PROBLEM DETAILS: What you produce should be every line from the data that includes "Vtok".

RECORD EXCERPTS:
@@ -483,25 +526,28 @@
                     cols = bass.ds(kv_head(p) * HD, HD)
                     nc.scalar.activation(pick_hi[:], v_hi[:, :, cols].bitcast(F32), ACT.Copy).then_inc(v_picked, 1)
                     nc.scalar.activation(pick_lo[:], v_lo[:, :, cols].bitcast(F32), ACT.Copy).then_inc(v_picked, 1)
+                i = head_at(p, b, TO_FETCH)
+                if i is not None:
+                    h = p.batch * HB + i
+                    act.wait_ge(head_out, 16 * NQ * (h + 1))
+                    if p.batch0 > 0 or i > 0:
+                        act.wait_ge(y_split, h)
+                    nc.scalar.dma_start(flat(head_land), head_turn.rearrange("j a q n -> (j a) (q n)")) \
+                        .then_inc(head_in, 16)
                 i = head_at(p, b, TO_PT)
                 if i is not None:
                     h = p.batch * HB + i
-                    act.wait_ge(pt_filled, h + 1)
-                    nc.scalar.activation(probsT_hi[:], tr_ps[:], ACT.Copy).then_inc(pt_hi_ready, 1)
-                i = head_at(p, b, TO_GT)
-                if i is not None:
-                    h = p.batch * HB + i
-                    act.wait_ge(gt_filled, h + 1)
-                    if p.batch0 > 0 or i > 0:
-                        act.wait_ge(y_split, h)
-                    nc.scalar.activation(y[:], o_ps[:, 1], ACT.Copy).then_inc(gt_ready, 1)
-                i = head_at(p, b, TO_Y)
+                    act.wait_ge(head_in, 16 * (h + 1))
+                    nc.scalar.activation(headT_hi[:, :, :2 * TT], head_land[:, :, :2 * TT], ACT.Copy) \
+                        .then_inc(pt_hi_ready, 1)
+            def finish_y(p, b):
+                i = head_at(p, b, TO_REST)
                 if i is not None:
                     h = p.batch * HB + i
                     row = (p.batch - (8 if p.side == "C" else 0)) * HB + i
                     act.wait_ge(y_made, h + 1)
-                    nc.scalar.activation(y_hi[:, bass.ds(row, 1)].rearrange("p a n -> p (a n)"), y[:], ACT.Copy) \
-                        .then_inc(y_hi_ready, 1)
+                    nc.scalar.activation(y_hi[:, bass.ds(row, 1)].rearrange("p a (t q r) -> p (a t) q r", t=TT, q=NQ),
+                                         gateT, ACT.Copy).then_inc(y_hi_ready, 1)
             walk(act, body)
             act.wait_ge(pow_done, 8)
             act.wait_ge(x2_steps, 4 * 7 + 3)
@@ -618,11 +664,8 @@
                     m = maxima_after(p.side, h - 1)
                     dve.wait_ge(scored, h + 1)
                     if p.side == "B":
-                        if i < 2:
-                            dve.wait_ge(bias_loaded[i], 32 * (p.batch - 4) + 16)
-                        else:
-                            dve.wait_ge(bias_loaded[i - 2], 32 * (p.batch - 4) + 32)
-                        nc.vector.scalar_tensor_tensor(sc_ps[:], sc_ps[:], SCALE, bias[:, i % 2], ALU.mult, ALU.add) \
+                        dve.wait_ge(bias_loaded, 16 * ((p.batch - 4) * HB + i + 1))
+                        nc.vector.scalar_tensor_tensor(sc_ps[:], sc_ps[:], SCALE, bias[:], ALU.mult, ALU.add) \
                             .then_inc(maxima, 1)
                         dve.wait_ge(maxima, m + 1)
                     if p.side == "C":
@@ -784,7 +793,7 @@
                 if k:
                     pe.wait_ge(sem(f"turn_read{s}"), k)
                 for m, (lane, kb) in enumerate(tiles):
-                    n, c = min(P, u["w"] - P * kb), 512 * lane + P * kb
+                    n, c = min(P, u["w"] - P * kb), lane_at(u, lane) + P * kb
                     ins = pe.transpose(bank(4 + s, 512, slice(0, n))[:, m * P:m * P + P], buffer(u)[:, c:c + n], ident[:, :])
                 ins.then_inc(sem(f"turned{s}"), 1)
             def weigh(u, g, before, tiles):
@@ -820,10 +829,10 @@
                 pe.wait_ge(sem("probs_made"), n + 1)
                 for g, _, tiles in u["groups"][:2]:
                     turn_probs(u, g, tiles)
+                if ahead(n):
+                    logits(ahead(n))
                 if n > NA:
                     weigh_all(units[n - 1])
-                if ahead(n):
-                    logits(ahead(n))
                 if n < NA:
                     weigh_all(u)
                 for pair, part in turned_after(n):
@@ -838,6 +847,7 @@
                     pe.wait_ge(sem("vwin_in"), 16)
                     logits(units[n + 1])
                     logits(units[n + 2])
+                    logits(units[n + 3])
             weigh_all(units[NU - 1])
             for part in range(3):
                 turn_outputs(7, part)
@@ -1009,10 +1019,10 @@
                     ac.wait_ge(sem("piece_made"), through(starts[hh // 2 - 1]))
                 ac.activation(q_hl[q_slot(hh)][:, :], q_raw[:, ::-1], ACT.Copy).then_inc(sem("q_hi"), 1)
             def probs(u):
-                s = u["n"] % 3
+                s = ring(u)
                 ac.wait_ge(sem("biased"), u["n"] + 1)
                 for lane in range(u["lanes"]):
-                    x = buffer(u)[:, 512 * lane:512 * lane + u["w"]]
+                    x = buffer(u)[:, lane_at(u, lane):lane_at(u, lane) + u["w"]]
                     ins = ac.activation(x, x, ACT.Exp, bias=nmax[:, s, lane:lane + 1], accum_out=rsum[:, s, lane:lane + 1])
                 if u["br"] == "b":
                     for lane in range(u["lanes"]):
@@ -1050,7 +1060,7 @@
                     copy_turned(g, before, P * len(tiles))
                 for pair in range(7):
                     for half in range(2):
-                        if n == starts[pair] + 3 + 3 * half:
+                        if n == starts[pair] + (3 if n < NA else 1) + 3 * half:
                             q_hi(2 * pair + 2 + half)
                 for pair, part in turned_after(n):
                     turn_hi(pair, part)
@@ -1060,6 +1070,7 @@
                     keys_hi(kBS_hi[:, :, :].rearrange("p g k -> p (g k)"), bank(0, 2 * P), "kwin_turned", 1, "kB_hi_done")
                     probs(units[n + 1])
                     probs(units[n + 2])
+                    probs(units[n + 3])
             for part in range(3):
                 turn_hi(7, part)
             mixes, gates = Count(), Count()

* * *

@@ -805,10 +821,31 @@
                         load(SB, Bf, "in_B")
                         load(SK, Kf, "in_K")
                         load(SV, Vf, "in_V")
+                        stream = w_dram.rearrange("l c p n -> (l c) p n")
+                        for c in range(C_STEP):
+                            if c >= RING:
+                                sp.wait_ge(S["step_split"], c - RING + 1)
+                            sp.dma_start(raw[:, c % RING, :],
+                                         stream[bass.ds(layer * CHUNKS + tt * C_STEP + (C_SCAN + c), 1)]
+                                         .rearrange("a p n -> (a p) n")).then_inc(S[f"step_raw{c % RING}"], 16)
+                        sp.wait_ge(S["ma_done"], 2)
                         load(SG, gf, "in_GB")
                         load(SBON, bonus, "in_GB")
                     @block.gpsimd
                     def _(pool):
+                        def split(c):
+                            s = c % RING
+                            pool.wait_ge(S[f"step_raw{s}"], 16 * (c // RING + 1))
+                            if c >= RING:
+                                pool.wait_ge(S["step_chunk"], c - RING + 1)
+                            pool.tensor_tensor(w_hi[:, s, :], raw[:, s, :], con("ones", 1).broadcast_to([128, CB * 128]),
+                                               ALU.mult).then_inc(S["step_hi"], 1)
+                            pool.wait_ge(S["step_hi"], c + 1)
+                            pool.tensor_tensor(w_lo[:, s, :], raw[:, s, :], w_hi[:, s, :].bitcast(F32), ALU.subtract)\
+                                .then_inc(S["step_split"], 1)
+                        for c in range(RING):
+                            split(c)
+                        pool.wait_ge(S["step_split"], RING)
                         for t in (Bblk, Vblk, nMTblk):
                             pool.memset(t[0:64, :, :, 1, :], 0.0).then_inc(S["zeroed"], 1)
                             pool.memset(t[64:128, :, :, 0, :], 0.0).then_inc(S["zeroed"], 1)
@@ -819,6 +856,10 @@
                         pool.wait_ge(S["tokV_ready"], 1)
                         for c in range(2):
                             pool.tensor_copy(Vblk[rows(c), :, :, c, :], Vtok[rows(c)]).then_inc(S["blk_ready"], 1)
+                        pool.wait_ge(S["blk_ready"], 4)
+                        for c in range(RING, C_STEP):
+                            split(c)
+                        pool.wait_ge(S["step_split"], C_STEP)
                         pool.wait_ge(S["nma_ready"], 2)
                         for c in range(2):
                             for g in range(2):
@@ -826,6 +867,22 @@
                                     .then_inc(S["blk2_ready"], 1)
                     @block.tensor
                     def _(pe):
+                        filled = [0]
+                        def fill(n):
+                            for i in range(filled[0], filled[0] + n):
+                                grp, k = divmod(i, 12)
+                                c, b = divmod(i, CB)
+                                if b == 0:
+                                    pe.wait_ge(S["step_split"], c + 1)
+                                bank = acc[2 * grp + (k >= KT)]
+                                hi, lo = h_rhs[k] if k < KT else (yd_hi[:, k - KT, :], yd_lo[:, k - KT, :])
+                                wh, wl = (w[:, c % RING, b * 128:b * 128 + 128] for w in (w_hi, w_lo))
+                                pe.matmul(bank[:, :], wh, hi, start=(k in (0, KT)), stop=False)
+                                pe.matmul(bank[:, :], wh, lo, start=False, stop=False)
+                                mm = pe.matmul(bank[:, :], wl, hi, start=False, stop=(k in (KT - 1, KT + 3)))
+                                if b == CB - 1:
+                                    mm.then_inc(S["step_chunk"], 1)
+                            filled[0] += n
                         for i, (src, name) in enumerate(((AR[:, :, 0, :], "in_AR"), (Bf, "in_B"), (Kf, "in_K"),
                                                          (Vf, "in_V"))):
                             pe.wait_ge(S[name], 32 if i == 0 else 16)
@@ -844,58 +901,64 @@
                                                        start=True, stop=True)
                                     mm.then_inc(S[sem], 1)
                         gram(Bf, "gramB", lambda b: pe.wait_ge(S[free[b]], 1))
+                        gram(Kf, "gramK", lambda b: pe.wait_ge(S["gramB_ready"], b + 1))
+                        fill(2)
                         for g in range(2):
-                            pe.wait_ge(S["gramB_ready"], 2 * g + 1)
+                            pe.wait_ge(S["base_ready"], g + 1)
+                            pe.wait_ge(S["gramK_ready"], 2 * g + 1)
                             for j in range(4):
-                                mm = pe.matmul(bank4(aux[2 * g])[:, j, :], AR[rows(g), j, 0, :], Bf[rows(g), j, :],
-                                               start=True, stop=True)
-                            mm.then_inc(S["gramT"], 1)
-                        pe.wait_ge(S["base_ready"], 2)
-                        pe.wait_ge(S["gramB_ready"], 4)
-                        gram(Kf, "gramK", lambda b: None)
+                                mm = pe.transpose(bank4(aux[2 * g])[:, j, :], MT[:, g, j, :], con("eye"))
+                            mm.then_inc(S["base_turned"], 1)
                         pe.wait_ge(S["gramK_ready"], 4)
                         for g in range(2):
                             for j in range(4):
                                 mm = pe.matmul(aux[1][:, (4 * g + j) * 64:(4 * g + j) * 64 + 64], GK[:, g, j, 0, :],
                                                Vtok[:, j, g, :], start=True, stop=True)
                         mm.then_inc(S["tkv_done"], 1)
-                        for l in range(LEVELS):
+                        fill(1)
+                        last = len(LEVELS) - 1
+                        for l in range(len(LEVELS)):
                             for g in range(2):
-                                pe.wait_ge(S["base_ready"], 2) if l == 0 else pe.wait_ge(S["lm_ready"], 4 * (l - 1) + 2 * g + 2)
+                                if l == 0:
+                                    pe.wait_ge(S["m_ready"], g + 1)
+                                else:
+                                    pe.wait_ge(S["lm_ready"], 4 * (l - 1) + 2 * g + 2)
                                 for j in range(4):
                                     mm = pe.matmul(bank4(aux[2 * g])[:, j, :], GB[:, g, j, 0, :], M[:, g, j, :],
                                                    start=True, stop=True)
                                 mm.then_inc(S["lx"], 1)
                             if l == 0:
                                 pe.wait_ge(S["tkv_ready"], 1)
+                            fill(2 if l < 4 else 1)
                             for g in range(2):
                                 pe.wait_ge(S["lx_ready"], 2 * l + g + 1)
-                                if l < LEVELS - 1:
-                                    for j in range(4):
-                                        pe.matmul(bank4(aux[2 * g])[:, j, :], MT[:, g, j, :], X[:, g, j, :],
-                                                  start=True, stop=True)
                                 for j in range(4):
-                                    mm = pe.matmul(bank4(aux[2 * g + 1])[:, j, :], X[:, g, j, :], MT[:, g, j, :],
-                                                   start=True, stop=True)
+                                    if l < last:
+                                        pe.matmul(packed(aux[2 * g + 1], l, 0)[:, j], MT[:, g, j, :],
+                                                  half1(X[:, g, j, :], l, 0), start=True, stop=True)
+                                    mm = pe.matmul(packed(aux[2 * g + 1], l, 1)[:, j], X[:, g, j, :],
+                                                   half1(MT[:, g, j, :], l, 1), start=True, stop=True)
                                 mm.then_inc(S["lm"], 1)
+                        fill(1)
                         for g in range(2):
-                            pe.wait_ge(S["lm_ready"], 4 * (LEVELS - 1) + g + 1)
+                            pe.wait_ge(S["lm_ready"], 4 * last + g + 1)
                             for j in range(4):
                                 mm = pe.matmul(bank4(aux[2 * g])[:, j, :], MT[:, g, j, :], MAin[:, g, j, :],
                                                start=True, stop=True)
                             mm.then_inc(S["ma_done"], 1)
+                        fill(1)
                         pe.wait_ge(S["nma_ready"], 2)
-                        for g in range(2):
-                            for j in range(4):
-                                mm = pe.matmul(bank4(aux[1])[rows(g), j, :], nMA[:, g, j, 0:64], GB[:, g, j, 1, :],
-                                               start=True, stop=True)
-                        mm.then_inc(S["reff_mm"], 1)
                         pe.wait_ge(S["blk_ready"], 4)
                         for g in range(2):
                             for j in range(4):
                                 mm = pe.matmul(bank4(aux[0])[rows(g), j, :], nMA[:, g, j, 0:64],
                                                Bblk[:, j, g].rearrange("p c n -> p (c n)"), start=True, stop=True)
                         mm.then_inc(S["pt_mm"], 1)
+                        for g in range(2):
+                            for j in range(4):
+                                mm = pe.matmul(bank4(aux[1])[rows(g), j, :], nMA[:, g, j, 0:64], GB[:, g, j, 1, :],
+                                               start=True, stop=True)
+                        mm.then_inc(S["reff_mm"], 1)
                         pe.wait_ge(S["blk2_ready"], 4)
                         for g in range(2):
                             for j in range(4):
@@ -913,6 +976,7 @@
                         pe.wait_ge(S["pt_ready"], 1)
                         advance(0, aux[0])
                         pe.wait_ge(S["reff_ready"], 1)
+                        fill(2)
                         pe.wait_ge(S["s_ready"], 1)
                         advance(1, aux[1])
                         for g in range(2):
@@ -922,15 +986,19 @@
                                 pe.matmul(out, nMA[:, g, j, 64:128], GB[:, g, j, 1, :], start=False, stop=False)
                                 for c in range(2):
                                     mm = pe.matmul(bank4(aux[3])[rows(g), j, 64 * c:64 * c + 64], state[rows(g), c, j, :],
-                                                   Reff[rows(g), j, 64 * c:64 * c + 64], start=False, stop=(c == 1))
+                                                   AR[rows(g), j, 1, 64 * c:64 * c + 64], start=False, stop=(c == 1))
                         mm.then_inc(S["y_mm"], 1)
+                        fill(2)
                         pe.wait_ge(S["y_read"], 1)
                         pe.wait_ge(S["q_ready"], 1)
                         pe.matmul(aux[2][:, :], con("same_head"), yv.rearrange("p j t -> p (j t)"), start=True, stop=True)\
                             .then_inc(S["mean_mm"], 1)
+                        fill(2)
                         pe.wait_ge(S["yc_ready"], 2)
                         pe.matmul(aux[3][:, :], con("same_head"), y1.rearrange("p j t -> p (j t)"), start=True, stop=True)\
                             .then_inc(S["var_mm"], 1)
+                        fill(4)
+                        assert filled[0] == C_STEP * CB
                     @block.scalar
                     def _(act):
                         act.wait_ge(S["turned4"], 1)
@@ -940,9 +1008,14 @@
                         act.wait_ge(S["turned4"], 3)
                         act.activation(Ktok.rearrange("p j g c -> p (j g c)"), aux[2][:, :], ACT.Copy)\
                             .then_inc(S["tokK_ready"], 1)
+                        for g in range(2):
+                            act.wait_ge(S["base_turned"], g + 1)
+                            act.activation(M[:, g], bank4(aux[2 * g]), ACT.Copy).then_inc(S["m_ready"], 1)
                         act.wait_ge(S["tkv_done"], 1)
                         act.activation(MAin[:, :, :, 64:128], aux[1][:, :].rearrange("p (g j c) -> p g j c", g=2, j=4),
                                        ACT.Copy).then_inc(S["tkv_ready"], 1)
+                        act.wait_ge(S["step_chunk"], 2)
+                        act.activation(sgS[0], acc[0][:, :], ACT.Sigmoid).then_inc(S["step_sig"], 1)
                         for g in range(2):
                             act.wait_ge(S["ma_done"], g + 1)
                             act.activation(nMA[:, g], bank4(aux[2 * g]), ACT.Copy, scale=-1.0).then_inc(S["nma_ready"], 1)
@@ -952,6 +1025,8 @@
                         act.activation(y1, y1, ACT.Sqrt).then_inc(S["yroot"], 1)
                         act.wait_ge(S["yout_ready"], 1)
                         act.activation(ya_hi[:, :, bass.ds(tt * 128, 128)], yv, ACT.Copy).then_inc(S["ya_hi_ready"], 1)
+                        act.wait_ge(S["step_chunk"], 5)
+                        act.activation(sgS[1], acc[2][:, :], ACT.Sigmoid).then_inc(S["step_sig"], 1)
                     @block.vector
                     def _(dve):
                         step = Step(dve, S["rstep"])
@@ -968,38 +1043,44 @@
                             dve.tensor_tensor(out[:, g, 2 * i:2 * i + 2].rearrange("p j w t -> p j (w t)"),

YOUR SOLUTION:
                             pool.tensor_copy(Vblk[rows(c), :, :, c, :], Vtok[rows(c)]).then_inc(S["blk_ready"], 1)
                                                Vtok[:, j, g, :], start=True, stop=True)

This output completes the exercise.